Top of DATA EXCERPTS

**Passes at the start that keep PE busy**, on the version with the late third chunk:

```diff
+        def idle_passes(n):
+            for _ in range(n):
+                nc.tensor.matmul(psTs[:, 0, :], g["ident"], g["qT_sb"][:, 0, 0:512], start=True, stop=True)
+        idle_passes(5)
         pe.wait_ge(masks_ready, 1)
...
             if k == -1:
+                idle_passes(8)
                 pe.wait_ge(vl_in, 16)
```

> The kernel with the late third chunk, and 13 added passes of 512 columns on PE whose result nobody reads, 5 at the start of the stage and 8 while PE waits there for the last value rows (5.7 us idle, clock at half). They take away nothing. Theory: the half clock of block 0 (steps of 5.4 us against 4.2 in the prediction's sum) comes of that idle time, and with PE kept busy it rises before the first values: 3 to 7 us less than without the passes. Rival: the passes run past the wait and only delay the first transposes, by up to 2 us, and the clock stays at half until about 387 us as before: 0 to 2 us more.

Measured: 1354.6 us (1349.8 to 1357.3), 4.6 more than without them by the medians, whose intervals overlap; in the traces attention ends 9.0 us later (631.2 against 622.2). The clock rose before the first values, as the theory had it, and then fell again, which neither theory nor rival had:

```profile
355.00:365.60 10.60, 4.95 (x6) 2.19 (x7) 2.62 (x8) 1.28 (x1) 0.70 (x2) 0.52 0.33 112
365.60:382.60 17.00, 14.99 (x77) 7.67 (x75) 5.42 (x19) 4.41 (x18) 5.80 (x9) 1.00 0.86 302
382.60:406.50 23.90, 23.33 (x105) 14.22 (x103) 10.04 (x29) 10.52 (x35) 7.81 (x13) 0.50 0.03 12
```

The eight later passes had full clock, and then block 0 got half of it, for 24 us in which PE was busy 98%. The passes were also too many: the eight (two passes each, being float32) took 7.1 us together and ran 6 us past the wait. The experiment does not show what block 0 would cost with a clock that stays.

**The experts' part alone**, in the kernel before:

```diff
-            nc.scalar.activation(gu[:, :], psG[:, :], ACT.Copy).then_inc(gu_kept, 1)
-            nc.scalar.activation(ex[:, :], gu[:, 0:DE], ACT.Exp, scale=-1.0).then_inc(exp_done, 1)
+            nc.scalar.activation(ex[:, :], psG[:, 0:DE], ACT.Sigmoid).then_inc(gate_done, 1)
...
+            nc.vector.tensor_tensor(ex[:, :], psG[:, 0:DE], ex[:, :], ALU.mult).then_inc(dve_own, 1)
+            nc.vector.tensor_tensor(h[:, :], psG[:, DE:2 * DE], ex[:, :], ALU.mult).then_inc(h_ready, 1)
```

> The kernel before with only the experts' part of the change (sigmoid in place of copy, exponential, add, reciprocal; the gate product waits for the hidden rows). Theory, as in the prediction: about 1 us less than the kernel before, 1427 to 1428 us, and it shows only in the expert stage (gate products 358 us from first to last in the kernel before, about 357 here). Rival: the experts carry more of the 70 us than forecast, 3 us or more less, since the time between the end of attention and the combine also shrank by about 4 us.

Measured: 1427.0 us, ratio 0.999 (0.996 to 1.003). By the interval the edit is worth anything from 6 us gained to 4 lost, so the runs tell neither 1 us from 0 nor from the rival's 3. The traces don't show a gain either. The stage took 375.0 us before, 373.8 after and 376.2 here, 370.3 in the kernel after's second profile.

Bottom of DATA EXCERPTS

WHAT IS BEING ASKED =
Copy each line of the listing above that contains the word "mult".

WRITTEN SOLUTION =
+            nc.vector.tensor_tensor(ex[:, :], psG[:, 0:DE], ex[:, :], ALU.mult).then_inc(dve_own, 1)
+            nc.vector.tensor_tensor(h[:, :], psG[:, DE:2 * DE], ex[:, :], ALU.mult).then_inc(h_ready, 1)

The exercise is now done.